*** Block opens ***

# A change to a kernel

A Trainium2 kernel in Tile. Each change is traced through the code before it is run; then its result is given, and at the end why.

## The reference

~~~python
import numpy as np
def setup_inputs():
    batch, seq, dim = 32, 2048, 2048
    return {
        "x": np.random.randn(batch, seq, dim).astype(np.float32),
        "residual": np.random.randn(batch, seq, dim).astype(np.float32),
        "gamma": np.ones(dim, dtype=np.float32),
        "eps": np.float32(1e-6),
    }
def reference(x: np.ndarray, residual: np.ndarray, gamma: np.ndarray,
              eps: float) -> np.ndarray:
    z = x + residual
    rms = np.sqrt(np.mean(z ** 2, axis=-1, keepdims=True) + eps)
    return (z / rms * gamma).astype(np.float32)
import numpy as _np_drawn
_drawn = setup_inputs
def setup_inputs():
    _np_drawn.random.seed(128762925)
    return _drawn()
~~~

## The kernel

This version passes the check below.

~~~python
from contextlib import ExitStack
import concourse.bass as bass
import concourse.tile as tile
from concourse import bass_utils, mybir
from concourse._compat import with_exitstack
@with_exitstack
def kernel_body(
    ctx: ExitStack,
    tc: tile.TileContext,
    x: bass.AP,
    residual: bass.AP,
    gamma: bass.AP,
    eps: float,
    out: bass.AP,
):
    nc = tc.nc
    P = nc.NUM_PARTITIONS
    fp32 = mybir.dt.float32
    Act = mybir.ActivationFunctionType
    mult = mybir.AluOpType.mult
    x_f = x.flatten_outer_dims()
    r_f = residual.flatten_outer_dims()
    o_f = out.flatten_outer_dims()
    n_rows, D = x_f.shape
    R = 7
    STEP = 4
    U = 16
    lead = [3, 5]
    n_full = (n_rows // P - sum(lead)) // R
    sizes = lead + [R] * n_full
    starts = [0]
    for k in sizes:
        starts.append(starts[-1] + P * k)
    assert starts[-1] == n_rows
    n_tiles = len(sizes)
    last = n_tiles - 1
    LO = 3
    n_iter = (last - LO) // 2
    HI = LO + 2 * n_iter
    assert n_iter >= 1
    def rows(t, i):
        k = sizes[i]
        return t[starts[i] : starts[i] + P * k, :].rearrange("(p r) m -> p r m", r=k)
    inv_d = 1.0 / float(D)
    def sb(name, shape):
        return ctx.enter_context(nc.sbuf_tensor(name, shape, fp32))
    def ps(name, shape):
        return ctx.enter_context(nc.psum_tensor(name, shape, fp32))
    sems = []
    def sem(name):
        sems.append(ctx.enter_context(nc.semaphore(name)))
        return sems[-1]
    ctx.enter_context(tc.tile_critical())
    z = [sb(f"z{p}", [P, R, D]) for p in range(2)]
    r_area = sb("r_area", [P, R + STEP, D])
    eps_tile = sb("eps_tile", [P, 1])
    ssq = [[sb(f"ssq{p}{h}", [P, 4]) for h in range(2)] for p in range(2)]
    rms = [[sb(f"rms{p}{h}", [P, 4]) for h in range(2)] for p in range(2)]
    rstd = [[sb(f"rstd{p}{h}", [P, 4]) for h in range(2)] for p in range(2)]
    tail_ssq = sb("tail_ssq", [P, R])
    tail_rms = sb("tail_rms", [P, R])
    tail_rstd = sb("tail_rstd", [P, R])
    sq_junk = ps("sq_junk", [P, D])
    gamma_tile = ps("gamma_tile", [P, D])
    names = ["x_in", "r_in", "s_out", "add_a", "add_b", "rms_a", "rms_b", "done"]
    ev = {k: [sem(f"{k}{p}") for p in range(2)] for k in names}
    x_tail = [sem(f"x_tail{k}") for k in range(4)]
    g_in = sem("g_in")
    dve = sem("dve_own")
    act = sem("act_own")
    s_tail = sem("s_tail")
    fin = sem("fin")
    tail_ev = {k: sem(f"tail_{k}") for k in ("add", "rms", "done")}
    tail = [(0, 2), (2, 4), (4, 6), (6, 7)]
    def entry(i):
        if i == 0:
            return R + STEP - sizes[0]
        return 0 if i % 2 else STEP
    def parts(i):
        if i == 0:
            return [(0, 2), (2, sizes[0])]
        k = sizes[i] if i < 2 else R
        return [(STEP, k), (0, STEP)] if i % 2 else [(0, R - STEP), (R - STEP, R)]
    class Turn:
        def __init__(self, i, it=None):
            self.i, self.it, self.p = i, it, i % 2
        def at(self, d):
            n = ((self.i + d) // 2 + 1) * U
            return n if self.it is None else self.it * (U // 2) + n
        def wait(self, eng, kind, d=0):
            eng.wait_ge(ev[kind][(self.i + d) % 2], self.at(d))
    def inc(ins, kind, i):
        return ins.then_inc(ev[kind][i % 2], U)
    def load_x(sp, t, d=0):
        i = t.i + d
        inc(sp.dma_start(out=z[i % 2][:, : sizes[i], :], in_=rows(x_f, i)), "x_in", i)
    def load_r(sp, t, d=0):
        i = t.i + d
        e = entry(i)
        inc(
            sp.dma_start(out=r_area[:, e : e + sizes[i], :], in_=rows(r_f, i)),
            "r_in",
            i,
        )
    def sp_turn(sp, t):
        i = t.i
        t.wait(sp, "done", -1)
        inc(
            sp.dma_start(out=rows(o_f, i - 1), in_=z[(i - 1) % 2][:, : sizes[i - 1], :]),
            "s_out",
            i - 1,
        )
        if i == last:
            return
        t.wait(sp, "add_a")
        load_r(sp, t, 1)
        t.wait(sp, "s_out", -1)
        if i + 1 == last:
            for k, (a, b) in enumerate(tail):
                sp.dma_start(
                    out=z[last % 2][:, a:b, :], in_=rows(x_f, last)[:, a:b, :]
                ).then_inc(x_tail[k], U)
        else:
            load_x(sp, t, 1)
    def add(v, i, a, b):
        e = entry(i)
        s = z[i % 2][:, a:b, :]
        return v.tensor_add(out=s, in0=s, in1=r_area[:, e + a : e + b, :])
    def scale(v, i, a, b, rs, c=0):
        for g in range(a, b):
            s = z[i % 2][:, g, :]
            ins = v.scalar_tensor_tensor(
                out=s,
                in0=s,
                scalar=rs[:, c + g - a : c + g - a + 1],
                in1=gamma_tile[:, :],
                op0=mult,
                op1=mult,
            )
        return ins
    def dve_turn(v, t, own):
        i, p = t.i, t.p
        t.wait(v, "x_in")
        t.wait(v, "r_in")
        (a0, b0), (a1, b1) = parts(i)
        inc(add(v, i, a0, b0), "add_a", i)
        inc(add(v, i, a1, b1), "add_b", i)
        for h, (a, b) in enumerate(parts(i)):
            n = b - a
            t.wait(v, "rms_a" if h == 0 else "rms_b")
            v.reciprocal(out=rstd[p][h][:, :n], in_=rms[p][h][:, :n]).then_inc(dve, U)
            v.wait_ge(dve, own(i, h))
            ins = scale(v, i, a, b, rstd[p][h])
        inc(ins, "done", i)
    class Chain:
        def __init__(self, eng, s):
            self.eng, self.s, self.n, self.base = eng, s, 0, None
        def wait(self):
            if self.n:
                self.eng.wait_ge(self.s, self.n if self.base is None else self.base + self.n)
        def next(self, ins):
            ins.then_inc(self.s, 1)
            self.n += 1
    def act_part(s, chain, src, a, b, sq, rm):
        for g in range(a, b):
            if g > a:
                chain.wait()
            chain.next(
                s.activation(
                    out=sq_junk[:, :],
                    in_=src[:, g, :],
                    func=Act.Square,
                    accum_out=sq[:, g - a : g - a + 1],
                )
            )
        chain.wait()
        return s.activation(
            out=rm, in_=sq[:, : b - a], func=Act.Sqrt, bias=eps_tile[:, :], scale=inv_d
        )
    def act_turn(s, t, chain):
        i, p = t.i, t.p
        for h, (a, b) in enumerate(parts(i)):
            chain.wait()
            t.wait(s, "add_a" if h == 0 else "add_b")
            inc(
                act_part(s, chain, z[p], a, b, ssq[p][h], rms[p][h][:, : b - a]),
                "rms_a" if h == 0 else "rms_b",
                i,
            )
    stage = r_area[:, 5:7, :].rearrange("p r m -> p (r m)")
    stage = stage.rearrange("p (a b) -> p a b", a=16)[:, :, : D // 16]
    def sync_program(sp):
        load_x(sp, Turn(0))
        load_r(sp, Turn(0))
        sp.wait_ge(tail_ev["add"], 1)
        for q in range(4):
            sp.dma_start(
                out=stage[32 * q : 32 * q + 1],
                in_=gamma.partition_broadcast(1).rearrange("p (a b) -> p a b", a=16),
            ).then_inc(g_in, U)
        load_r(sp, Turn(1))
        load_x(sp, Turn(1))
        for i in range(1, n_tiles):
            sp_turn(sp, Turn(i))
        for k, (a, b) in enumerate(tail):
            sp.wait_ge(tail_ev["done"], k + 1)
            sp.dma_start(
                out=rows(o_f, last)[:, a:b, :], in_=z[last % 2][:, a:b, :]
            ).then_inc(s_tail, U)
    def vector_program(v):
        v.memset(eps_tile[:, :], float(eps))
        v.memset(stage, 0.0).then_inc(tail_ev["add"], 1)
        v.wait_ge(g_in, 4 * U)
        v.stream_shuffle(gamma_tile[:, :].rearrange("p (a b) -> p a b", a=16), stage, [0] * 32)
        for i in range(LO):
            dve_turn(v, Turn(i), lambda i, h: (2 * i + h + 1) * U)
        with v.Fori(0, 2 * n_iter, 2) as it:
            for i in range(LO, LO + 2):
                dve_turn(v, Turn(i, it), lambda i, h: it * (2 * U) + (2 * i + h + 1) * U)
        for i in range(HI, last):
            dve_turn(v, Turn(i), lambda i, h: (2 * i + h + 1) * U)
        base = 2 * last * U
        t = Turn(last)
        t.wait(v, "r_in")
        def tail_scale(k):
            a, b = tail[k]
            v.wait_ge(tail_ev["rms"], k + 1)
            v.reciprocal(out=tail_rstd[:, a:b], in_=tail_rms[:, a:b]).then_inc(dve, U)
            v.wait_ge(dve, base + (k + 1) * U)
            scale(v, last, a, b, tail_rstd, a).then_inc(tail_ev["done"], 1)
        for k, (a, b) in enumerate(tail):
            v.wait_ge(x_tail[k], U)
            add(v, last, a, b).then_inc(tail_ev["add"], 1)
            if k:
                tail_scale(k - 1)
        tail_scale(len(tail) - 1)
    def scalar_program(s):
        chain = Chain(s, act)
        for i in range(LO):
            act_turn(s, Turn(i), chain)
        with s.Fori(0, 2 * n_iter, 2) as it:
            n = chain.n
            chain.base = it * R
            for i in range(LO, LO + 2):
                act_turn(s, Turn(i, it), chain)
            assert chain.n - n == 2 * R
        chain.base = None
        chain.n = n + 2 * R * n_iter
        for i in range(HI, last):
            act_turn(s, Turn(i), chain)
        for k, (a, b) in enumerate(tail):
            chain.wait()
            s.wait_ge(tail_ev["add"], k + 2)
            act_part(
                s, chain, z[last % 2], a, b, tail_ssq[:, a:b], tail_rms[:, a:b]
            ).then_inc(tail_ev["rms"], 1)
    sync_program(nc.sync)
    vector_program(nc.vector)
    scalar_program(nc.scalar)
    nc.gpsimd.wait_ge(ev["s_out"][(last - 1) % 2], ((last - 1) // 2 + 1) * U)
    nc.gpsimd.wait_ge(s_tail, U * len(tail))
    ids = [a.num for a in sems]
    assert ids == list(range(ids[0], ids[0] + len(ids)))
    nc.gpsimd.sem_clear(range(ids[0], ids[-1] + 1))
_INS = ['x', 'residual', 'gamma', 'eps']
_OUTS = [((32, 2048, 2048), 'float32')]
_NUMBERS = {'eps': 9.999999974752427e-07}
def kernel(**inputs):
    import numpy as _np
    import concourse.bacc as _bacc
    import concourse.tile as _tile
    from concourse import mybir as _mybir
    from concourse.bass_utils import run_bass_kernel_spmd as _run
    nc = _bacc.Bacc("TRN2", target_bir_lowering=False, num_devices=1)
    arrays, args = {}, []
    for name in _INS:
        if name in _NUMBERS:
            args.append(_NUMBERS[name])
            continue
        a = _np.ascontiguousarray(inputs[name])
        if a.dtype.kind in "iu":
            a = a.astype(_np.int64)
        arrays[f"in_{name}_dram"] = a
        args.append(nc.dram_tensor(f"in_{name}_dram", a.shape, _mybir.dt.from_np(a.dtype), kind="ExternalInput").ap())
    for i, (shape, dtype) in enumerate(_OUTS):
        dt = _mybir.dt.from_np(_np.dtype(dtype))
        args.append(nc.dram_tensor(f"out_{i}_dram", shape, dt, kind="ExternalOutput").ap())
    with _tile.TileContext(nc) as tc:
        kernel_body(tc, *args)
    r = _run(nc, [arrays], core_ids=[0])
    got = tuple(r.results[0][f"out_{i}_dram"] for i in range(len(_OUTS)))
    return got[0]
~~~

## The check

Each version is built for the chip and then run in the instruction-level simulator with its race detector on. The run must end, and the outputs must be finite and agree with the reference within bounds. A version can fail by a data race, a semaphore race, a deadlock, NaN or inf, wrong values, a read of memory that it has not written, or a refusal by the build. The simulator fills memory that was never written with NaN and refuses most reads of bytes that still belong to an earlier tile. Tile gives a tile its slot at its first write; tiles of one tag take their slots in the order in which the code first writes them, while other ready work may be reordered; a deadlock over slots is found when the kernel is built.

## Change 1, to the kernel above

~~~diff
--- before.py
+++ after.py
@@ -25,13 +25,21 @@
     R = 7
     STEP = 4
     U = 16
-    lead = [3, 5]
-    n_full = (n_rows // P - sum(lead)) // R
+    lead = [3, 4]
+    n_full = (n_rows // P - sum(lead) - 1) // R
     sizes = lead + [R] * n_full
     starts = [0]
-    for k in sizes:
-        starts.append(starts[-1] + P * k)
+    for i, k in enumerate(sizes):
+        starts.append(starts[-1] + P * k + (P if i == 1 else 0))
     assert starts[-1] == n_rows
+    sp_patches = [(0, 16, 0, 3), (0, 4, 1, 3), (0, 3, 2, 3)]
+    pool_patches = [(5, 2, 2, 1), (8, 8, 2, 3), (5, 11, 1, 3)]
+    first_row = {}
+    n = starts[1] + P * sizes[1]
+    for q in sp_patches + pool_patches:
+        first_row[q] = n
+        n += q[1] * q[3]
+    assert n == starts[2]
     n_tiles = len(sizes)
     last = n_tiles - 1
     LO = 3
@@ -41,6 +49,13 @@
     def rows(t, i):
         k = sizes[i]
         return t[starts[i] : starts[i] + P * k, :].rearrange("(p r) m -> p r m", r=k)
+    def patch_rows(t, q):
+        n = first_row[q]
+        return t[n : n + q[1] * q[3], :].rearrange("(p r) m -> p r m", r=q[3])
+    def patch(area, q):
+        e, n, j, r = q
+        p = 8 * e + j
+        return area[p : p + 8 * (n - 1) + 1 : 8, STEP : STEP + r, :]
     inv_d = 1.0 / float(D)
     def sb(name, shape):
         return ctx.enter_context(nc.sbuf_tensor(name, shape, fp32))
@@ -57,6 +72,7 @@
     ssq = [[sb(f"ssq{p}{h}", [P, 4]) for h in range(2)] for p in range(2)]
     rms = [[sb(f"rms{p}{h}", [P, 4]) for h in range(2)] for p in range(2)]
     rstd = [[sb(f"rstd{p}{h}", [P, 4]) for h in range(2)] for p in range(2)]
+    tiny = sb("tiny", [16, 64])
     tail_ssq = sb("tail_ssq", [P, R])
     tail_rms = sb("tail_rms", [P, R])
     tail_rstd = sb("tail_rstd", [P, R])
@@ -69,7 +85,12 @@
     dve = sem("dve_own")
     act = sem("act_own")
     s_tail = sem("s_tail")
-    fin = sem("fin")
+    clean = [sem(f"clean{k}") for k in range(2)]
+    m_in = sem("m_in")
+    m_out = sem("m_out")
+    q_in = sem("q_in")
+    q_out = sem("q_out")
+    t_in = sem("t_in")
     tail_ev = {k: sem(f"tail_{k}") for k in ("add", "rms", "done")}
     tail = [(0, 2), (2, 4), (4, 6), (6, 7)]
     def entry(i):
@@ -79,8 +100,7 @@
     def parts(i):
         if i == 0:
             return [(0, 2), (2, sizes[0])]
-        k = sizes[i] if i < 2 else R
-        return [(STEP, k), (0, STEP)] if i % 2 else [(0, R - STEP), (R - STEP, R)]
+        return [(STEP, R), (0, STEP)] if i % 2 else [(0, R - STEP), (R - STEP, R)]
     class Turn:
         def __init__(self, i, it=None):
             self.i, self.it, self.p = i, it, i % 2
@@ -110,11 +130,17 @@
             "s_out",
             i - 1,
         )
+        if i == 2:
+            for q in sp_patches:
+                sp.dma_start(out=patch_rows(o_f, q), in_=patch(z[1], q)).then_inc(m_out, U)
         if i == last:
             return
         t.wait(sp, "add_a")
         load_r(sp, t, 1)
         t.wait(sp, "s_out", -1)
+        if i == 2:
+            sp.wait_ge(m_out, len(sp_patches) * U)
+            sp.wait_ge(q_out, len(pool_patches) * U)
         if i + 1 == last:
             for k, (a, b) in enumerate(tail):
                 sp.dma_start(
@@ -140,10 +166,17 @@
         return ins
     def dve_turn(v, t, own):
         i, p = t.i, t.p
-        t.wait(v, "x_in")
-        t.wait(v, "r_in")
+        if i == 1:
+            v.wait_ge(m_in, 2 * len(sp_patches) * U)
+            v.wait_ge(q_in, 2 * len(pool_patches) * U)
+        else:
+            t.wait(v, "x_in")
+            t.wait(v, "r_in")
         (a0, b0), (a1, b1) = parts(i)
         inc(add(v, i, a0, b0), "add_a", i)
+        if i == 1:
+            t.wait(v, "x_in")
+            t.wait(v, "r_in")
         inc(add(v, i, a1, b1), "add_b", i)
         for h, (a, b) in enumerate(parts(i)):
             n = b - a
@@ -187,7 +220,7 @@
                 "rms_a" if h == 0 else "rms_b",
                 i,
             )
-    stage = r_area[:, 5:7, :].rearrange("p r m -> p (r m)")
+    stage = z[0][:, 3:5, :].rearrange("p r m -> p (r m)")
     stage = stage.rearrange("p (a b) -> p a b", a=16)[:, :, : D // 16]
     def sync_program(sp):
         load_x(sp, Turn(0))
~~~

*** Block closes ***

## Your assignment
The records above should be printed exactly, please, from the first line through the line containing "n_iter = (last - LO) // 2", with both ends kept and nothing past it.

## Result
# A change to a kernel

A Trainium2 kernel in Tile. Each change is traced through the code before it is run; then its result is given, and at the end why.

## The reference

~~~python
import numpy as np
def setup_inputs():
    batch, seq, dim = 32, 2048, 2048
    return {
        "x": np.random.randn(batch, seq, dim).astype(np.float32),
        "residual": np.random.randn(batch, seq, dim).astype(np.float32),
        "gamma": np.ones(dim, dtype=np.float32),
        "eps": np.float32(1e-6),
    }
def reference(x: np.ndarray, residual: np.ndarray, gamma: np.ndarray,
              eps: float) -> np.ndarray:
    z = x + residual
    rms = np.sqrt(np.mean(z ** 2, axis=-1, keepdims=True) + eps)
    return (z / rms * gamma).astype(np.float32)
import numpy as _np_drawn
_drawn = setup_inputs
def setup_inputs():
    _np_drawn.random.seed(128762925)
    return _drawn()
~~~

## The kernel

This version passes the check below.

~~~python
from contextlib import ExitStack
import concourse.bass as bass
import concourse.tile as tile
from concourse import bass_utils, mybir
from concourse._compat import with_exitstack
@with_exitstack
def kernel_body(
    ctx: ExitStack,
    tc: tile.TileContext,
    x: bass.AP,
    residual: bass.AP,
    gamma: bass.AP,
    eps: float,
    out: bass.AP,
):
    nc = tc.nc
    P = nc.NUM_PARTITIONS
    fp32 = mybir.dt.float32
    Act = mybir.ActivationFunctionType
    mult = mybir.AluOpType.mult
    x_f = x.flatten_outer_dims()
    r_f = residual.flatten_outer_dims()
    o_f = out.flatten_outer_dims()
    n_rows, D = x_f.shape
    R = 7
    STEP = 4
    U = 16
    lead = [3, 5]
    n_full = (n_rows // P - sum(lead)) // R
    sizes = lead + [R] * n_full
    starts = [0]
    for k in sizes:
        starts.append(starts[-1] + P * k)
    assert starts[-1] == n_rows
    n_tiles = len(sizes)
    last = n_tiles - 1
    LO = 3
    n_iter = (last - LO) // 2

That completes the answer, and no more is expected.